PROBLEM TO SOLVE
If a line of the records holds the word "isinstance", copy it out.

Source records
┌──
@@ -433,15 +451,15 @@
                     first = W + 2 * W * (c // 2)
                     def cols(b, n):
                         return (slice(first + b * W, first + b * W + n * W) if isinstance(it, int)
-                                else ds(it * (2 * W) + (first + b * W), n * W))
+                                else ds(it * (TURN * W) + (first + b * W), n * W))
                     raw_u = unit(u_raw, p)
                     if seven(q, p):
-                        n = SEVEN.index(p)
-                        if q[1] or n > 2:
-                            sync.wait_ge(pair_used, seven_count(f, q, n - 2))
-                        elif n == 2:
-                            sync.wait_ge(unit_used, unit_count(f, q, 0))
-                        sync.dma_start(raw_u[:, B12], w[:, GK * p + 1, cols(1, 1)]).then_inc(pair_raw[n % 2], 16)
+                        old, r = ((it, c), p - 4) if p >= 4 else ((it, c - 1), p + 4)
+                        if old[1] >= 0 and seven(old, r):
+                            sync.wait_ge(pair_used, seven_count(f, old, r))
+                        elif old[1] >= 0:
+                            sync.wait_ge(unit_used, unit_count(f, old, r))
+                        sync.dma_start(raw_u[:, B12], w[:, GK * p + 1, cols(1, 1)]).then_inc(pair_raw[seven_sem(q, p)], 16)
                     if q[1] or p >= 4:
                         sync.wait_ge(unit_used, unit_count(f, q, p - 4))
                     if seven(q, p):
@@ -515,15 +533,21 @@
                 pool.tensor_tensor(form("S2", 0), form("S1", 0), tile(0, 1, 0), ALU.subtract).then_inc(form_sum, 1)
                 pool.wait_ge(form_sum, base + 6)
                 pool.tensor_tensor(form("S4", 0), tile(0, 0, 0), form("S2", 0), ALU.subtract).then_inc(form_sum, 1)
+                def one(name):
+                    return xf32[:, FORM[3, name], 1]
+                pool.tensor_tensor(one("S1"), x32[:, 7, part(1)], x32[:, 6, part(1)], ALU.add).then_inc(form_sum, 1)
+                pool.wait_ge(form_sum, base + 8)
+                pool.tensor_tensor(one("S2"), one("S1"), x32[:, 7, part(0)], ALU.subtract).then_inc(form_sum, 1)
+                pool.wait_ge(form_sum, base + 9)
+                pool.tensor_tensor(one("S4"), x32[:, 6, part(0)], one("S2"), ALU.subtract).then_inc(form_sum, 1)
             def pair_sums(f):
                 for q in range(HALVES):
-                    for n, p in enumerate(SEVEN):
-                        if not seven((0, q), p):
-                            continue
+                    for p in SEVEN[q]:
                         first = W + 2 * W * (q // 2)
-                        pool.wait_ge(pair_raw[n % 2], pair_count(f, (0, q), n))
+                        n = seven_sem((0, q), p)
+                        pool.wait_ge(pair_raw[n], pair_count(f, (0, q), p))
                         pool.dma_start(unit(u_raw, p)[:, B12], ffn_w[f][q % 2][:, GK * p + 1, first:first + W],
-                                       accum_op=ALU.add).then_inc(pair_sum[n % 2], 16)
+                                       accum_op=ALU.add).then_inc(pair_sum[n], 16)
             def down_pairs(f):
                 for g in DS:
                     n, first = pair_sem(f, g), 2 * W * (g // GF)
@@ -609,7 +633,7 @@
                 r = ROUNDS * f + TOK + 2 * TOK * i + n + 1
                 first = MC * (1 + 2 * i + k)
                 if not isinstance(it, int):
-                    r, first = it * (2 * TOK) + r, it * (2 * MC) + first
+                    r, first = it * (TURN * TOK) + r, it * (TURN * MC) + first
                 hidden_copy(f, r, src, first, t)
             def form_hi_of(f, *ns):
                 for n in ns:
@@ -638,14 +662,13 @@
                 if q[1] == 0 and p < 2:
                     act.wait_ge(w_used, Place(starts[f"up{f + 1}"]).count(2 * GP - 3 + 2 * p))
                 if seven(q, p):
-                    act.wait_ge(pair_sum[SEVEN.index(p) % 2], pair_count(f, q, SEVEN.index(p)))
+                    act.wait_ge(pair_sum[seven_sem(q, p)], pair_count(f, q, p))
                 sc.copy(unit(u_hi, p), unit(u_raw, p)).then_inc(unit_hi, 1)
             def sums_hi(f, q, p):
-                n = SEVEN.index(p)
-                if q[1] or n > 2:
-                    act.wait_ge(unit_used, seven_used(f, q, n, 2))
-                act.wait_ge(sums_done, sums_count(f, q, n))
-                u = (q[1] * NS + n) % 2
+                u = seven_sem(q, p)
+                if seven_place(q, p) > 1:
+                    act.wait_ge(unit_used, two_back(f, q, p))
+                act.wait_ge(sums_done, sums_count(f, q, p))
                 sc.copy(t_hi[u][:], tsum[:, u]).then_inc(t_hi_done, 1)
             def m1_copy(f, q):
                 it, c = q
└──
RESPONSE AREA
                         return (slice(first + b * W, first + b * W + n * W) if isinstance(it, int)
                 if not isinstance(it, int):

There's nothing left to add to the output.